Excerpted data:
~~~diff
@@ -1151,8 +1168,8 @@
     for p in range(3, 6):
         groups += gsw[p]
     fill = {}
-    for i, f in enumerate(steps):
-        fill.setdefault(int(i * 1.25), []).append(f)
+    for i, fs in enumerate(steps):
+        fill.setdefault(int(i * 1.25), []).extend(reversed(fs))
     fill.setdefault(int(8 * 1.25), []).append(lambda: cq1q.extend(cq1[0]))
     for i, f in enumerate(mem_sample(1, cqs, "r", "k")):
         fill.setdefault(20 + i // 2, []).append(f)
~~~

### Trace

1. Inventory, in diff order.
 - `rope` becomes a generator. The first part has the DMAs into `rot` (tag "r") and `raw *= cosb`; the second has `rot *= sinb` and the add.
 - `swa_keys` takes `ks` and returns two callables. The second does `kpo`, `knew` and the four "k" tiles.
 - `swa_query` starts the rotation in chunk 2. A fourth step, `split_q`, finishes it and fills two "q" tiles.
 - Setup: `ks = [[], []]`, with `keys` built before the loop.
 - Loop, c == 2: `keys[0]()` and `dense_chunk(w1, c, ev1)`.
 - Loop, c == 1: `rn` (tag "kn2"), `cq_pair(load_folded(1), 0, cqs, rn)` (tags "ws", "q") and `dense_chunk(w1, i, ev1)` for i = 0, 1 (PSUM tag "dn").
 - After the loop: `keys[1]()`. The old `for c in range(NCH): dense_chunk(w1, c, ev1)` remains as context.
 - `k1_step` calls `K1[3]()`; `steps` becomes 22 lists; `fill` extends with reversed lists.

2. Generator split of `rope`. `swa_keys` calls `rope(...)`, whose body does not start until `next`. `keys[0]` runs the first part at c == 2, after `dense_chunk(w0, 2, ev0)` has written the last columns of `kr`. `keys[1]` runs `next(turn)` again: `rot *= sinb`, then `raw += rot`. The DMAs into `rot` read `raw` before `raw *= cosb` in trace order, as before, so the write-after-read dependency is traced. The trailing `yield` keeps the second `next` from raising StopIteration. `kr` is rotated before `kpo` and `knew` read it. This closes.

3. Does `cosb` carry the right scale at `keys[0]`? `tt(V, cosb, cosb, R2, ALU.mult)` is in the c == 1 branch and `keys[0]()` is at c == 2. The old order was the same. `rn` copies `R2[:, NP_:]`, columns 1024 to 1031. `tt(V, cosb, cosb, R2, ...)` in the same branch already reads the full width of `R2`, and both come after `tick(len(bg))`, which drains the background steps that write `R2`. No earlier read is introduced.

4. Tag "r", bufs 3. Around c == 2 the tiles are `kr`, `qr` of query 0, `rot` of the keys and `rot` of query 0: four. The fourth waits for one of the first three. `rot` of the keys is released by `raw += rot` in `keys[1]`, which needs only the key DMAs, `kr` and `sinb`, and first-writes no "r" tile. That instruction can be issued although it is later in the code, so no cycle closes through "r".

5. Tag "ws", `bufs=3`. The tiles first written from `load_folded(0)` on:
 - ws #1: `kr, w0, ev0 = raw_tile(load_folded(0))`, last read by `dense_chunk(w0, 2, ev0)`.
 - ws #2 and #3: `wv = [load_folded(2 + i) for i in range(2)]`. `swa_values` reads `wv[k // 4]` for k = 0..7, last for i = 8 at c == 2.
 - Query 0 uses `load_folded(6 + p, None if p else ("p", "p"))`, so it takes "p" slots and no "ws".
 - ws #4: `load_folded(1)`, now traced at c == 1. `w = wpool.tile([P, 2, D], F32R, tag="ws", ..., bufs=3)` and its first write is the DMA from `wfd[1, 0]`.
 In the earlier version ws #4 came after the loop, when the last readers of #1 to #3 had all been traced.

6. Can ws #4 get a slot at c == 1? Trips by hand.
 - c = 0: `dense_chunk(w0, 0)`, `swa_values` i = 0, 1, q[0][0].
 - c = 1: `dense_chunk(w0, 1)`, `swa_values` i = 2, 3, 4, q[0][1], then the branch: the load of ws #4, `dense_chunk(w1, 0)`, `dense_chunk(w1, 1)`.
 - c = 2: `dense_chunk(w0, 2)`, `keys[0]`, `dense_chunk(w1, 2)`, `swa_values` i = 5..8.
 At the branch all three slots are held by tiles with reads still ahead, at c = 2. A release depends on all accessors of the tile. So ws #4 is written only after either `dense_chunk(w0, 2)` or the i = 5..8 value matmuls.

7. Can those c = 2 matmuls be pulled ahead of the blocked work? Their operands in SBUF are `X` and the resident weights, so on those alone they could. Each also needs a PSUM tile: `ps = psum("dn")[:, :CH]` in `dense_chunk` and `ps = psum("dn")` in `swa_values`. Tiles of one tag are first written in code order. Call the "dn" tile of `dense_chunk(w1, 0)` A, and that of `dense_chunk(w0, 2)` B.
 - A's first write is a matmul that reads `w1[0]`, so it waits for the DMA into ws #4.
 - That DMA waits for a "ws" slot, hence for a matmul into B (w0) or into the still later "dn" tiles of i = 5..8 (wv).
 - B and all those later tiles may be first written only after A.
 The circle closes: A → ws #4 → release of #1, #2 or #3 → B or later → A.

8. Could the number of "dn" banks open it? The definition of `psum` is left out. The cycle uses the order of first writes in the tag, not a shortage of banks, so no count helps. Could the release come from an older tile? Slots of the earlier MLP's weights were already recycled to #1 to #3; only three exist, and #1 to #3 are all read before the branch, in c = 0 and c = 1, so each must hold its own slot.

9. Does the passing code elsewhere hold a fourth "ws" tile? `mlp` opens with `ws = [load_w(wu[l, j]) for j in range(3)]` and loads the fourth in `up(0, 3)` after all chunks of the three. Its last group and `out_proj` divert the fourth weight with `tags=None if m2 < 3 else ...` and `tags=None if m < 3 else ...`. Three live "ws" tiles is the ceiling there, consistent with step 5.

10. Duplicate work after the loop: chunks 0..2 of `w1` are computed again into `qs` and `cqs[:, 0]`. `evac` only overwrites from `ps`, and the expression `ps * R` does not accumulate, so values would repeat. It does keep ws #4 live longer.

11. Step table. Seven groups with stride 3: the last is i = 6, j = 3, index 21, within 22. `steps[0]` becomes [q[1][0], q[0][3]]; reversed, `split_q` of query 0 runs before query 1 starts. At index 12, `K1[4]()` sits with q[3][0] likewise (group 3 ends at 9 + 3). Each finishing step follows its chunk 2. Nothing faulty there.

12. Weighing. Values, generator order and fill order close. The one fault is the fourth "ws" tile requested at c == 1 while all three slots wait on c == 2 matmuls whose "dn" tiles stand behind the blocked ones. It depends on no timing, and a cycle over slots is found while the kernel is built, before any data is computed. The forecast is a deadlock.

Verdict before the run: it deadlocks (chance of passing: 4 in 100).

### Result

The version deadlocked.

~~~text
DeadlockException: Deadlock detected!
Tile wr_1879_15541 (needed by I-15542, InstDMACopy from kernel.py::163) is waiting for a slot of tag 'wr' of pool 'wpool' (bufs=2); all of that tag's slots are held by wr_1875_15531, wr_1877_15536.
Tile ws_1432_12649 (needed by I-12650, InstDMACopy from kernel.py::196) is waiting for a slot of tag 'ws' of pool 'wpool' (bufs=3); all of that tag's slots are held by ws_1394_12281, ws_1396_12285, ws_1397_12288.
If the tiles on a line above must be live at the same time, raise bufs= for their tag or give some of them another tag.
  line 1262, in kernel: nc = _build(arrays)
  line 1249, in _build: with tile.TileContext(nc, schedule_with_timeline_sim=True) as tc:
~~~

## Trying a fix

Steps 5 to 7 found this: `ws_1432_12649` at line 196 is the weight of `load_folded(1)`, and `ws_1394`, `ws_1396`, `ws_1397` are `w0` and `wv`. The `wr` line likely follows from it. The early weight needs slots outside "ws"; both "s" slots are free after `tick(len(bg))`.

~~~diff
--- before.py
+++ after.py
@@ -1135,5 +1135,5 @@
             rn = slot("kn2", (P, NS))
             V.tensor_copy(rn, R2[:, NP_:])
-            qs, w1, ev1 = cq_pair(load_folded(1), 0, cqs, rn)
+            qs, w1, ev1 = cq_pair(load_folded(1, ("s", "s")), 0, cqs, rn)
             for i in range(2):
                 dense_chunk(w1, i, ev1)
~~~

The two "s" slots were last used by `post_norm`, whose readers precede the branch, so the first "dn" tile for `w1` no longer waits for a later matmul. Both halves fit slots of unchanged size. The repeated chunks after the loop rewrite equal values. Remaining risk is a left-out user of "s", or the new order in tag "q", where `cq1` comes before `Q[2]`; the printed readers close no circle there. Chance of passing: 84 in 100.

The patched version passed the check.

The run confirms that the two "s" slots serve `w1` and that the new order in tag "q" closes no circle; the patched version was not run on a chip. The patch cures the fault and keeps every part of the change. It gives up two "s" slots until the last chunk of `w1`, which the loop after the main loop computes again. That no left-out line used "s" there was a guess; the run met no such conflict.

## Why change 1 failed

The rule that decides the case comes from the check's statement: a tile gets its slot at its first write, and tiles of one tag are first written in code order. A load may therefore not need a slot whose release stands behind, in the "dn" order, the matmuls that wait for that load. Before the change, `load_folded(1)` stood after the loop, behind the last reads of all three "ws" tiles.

...

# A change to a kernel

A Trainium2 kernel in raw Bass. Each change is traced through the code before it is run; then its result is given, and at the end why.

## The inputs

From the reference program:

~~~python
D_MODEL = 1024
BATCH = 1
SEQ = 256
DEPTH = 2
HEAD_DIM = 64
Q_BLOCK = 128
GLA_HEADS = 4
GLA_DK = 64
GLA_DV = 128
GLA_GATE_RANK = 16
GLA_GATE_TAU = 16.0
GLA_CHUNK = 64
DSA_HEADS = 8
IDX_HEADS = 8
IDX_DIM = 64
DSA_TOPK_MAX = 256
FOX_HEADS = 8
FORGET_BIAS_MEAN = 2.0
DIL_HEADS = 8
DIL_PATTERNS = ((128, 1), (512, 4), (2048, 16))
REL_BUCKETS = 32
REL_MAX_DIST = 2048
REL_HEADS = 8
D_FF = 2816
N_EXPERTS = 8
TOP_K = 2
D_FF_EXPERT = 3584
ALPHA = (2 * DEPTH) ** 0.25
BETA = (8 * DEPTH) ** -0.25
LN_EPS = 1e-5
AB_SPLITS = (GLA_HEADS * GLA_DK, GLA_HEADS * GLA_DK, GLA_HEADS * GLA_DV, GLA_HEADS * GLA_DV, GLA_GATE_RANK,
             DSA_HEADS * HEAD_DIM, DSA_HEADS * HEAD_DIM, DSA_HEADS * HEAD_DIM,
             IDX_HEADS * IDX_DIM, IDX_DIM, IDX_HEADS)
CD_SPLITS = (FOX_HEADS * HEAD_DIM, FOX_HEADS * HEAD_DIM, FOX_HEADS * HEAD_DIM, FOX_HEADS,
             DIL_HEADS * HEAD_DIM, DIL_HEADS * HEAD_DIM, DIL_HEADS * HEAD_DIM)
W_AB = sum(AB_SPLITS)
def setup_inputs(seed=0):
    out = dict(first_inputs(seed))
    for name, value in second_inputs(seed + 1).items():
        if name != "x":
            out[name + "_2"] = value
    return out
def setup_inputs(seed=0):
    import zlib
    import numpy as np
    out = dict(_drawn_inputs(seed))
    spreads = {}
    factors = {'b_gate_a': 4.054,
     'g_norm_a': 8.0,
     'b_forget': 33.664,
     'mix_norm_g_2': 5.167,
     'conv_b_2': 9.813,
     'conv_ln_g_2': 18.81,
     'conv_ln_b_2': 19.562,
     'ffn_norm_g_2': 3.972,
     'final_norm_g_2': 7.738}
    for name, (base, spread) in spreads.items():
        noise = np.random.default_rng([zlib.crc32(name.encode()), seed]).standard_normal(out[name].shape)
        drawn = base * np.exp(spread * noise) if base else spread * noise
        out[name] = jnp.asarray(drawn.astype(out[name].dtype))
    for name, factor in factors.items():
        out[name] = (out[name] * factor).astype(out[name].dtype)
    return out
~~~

...

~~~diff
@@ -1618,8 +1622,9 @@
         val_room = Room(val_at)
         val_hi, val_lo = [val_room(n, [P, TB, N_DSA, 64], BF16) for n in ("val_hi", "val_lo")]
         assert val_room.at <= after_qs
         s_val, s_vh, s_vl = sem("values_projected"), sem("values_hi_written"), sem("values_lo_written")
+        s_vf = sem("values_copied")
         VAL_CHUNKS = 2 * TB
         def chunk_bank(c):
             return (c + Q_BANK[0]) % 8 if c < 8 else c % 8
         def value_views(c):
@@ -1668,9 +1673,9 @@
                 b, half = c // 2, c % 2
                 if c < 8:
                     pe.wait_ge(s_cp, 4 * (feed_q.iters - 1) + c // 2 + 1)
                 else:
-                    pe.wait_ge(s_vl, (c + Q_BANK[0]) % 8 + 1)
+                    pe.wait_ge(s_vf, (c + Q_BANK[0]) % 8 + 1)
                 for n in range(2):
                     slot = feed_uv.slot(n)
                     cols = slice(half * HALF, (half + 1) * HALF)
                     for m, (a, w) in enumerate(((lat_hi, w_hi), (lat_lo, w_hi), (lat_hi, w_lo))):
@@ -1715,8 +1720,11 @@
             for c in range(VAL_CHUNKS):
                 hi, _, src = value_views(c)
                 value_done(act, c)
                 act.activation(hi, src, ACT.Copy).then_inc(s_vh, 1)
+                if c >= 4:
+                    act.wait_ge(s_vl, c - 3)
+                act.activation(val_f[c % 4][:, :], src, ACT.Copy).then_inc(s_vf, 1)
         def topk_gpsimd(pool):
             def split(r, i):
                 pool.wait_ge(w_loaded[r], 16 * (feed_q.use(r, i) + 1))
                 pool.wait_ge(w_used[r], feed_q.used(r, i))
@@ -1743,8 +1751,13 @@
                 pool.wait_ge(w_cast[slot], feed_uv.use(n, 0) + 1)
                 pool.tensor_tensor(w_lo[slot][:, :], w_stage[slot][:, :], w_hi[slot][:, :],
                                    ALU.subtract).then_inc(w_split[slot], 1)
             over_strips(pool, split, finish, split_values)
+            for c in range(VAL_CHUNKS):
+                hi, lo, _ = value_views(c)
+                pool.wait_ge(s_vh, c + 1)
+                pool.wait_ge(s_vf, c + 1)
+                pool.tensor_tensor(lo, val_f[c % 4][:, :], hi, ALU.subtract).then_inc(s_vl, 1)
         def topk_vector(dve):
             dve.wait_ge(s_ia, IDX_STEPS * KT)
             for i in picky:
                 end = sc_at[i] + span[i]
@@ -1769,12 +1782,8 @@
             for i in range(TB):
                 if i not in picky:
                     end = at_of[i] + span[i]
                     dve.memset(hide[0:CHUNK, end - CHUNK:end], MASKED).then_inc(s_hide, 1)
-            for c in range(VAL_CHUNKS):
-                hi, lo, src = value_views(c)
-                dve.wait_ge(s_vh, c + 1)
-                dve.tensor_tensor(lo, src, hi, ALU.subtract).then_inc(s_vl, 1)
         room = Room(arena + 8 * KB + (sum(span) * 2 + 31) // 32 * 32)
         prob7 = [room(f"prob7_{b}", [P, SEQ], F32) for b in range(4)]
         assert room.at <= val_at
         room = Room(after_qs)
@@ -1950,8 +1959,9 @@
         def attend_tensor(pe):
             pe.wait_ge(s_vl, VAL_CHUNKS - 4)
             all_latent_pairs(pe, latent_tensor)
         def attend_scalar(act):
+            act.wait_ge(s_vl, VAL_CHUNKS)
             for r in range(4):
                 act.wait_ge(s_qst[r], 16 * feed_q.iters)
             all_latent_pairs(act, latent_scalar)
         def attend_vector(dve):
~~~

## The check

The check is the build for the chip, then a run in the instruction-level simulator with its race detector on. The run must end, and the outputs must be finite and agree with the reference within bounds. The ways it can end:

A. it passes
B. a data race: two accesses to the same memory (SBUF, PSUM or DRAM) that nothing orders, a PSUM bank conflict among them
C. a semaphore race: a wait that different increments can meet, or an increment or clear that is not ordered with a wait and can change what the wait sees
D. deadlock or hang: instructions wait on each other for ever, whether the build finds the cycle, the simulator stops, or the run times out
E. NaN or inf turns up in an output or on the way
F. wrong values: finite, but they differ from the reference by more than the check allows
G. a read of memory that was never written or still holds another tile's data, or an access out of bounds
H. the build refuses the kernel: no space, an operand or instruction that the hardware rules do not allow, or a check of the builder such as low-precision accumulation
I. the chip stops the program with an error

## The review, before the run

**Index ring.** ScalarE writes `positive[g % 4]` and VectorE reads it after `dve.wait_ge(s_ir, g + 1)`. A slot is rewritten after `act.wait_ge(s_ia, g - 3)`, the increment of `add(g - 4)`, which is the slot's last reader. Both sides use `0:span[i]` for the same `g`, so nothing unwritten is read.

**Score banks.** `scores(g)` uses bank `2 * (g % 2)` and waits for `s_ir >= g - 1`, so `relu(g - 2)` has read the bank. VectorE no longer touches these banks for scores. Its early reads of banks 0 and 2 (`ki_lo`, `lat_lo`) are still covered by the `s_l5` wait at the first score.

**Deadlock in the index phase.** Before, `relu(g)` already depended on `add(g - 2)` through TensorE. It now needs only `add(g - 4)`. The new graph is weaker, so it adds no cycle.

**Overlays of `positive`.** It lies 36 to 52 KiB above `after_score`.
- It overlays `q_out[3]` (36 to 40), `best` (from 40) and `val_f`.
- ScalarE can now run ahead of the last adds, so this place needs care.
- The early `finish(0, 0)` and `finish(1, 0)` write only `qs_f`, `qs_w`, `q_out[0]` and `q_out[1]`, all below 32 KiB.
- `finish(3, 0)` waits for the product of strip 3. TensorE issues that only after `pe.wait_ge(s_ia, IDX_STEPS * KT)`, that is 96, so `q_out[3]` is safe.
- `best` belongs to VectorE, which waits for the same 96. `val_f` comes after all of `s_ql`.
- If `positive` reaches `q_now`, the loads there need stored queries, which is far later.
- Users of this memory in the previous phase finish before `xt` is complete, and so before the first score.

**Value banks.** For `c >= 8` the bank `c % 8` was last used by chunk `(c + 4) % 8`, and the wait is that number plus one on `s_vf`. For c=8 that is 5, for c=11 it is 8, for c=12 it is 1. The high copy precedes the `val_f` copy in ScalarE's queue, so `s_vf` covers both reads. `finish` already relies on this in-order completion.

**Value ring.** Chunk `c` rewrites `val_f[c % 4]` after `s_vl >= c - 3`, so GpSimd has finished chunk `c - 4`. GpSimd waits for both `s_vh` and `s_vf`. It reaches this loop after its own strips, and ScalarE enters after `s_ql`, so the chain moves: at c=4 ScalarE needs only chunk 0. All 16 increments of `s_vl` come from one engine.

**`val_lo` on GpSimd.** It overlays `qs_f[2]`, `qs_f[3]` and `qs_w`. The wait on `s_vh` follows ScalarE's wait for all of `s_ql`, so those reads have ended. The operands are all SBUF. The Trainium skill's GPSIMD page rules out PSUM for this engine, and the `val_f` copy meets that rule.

Exercise goal:
Please transcribe only the lines in the records above running from the line that has "1 (PSUM tag" through the line that has "with reversed lists.", both included, exactly as they appear.

Response area:
 - Loop, c == 1: `rn` (tag "kn2"), `cq_pair(load_folded(1), 0, cqs, rn)` (tags "ws", "q") and `dense_chunk(w1, i, ev1)` for i = 0, 1 (PSUM tag "dn").
 - After the loop: `keys[1]()`. The old `for c in range(NCH): dense_chunk(w1, c, ev1)` remains as context.
 - `k1_step` calls `K1[3]()`; `steps` becomes 22 lists; `fill` extends with reversed lists.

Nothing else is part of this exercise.